**Your task**
Your task is to copy the stretch of lines in the records below that begins with the line containing "- Keys are stored" and ends with the line containing "- In the first", exactly as written, with nothing added.

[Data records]
===============
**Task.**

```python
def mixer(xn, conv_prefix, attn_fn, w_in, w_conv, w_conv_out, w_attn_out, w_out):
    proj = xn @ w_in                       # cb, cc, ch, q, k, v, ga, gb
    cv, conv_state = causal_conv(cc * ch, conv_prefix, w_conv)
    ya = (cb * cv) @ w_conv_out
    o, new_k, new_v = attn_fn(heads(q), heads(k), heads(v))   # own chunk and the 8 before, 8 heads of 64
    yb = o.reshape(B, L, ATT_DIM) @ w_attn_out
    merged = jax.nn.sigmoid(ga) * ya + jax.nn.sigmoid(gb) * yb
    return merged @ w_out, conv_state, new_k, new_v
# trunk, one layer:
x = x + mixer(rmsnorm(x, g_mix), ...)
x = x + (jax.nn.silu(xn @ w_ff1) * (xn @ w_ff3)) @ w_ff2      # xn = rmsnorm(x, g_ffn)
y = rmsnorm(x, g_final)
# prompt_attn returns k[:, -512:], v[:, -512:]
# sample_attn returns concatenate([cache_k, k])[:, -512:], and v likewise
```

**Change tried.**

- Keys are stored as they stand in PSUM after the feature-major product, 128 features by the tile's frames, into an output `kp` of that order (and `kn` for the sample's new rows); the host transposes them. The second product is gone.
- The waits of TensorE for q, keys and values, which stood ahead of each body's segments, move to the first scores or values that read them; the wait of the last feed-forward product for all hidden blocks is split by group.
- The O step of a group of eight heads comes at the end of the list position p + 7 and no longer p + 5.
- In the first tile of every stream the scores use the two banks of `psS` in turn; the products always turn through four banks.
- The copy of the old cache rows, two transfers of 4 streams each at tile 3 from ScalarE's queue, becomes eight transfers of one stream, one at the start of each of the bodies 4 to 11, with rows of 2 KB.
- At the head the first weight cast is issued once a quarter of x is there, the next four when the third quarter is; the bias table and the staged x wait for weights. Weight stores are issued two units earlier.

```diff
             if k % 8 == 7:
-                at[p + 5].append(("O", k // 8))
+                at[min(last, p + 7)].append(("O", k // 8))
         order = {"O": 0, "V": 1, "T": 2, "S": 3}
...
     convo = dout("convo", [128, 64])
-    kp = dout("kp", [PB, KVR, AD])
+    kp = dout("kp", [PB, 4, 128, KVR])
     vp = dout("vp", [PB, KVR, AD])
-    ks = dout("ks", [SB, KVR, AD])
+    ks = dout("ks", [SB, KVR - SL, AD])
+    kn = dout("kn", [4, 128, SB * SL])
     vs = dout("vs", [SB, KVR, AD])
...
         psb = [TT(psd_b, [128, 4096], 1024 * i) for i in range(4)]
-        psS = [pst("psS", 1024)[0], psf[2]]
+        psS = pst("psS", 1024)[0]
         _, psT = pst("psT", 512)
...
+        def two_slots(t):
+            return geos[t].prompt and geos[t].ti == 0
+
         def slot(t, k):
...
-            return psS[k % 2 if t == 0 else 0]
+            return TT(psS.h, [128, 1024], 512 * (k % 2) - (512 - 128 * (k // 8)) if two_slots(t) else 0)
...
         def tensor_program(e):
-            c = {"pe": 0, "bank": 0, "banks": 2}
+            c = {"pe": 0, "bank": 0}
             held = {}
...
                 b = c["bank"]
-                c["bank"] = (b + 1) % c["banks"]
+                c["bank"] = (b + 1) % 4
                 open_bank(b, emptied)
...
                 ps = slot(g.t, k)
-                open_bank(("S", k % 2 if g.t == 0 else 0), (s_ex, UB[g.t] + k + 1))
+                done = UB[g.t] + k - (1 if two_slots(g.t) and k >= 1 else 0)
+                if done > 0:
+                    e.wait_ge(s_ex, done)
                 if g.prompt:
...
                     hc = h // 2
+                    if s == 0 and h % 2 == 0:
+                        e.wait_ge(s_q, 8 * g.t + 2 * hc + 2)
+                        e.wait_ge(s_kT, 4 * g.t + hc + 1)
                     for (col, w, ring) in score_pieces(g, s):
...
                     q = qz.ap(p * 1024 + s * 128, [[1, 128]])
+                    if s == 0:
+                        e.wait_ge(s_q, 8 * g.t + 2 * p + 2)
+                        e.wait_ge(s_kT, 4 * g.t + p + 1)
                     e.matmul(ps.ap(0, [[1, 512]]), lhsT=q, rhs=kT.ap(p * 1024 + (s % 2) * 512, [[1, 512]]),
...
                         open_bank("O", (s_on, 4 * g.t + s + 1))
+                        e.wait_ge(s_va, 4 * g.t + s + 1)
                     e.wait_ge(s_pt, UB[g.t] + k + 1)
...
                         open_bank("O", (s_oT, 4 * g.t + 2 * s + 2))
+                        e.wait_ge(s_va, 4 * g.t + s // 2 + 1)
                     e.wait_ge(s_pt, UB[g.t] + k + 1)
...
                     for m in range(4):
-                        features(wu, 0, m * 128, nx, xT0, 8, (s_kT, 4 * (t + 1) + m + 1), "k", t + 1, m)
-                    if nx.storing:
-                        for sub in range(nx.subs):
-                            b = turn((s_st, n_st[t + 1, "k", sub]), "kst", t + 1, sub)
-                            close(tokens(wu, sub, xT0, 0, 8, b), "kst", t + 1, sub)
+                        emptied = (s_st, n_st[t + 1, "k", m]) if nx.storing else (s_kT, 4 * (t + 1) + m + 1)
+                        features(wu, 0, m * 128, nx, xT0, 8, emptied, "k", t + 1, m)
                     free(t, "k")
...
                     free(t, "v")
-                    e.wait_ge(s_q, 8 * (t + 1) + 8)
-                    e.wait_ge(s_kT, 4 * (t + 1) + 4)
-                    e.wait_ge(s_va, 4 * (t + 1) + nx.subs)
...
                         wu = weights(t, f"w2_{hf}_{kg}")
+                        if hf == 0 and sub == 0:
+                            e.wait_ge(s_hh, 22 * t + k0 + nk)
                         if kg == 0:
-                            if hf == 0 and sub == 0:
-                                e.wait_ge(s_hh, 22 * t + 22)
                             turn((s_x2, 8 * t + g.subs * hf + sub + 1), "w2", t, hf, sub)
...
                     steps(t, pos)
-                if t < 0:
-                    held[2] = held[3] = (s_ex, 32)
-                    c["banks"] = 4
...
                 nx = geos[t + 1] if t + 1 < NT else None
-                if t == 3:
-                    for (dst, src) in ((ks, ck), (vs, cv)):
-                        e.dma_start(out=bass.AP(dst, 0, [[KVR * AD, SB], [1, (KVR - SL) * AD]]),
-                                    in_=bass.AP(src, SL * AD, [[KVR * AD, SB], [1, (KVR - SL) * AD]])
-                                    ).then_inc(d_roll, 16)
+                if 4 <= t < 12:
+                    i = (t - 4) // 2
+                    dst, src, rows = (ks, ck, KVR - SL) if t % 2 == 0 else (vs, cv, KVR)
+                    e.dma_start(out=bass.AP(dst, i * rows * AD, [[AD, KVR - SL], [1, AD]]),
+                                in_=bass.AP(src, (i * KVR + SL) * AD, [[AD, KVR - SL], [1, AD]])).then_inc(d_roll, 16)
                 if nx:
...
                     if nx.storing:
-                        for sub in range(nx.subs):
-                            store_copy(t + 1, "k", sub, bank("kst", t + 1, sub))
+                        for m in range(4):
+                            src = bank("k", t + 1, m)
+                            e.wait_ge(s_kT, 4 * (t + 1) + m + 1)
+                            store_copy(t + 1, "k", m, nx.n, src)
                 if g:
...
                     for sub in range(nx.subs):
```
===============
**Result for this exercise**
- Keys are stored as they stand in PSUM after the feature-major product, 128 features by the tile's frames, into an output `kp` of that order (and `kn` for the sample's new rows); the host transposes them. The second product is gone.
- The waits of TensorE for q, keys and values, which stood ahead of each body's segments, move to the first scores or values that read them; the wait of the last feed-forward product for all hidden blocks is split by group.
- The O step of a group of eight heads comes at the end of the list position p + 7 and no longer p + 5.
- In the first tile of every stream the scores use the two banks of `psS` in turn; the products always turn through four banks.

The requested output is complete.